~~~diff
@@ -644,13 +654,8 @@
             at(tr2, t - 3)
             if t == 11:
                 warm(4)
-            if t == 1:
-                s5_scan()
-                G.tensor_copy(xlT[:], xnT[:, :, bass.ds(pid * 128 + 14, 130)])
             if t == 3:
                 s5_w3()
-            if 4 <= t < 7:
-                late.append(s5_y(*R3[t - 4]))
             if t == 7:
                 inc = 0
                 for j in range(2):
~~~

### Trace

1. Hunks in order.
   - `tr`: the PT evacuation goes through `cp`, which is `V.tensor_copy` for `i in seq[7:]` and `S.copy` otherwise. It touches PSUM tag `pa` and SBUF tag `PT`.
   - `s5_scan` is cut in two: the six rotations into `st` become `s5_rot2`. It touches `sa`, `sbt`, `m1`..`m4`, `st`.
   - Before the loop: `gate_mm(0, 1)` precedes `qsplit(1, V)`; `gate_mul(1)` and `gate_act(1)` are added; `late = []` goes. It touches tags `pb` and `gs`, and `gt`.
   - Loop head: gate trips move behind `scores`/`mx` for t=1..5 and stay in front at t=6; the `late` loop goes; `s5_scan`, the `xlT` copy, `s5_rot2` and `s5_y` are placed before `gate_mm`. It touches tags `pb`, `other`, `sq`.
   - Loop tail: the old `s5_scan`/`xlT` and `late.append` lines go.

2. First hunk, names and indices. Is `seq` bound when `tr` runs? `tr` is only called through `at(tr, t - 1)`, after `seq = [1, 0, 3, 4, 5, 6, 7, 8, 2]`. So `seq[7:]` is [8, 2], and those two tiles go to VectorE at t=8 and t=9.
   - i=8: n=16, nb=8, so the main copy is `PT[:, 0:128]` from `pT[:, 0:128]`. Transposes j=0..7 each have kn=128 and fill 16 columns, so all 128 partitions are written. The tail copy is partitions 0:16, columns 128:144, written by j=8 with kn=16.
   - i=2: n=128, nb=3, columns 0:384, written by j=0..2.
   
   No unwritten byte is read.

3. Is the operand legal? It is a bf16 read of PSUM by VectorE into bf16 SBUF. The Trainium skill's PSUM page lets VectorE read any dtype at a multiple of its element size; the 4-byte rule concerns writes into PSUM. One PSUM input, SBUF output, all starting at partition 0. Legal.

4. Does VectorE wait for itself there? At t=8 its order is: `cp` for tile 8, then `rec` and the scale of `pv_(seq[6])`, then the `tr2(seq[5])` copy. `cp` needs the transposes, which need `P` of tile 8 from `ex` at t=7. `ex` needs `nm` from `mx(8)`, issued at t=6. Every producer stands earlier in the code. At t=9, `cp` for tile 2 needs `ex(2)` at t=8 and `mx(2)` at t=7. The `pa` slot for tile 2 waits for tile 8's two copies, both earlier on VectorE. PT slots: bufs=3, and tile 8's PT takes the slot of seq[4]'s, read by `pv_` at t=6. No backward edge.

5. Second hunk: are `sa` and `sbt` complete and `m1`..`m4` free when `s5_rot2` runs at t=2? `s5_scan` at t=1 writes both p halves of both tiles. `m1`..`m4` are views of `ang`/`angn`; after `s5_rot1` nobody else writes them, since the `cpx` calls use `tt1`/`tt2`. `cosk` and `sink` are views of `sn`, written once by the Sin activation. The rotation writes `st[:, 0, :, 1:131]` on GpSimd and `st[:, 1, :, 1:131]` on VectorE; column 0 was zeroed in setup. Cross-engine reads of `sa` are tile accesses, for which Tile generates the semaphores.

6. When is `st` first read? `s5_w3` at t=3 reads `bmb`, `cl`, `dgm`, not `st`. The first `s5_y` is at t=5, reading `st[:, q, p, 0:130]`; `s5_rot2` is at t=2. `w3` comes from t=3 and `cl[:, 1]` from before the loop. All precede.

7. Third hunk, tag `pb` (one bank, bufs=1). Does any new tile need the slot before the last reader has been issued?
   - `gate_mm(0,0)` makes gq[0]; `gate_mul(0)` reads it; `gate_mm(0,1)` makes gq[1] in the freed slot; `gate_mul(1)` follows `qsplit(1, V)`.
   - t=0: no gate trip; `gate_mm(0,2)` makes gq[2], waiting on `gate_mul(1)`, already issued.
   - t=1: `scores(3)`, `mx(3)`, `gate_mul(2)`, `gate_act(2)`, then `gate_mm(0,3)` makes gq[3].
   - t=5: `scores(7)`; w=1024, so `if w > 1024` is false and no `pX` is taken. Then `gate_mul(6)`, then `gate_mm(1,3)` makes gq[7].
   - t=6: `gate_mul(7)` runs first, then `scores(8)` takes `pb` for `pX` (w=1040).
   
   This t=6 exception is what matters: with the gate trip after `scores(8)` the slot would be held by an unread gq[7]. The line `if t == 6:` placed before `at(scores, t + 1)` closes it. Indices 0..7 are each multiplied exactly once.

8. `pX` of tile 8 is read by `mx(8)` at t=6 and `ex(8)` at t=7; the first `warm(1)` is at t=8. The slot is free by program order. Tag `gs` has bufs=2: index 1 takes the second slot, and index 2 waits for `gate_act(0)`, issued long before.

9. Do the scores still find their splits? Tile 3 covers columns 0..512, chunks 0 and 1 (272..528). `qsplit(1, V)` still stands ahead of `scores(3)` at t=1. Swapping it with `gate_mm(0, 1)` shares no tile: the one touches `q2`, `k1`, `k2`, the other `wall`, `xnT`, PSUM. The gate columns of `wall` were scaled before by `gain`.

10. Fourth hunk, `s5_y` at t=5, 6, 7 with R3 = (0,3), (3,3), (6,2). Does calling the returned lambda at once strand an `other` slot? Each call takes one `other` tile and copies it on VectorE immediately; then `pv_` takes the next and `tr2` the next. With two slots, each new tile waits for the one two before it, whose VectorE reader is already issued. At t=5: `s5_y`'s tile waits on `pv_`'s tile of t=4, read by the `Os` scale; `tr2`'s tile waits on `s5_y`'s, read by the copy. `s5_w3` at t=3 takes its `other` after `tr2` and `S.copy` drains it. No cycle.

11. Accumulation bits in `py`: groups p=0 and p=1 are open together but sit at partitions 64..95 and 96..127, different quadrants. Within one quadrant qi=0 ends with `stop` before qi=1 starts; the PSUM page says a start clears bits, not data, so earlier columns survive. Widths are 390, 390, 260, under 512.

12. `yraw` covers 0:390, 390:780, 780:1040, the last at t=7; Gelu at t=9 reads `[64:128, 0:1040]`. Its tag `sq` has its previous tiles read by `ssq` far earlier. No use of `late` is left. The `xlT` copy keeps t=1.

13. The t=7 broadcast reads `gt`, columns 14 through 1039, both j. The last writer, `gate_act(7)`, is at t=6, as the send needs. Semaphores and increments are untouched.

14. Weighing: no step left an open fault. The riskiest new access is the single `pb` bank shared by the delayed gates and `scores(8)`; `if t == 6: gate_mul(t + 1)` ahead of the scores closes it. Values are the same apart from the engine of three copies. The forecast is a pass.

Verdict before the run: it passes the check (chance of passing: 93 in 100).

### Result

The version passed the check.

::::::::::

_Aim of the task_
Where a line of the data contains "byte", copy that line.

_Result of the exercise_
   No unwritten byte is read.
3. Is the operand legal? It is a bf16 read of PSUM by VectorE into bf16 SBUF. The Trainium skill's PSUM page lets VectorE read any dtype at a multiple of its element size; the 4-byte rule concerns writes into PSUM. One PSUM input, SBUF output, all starting at partition 0. Legal.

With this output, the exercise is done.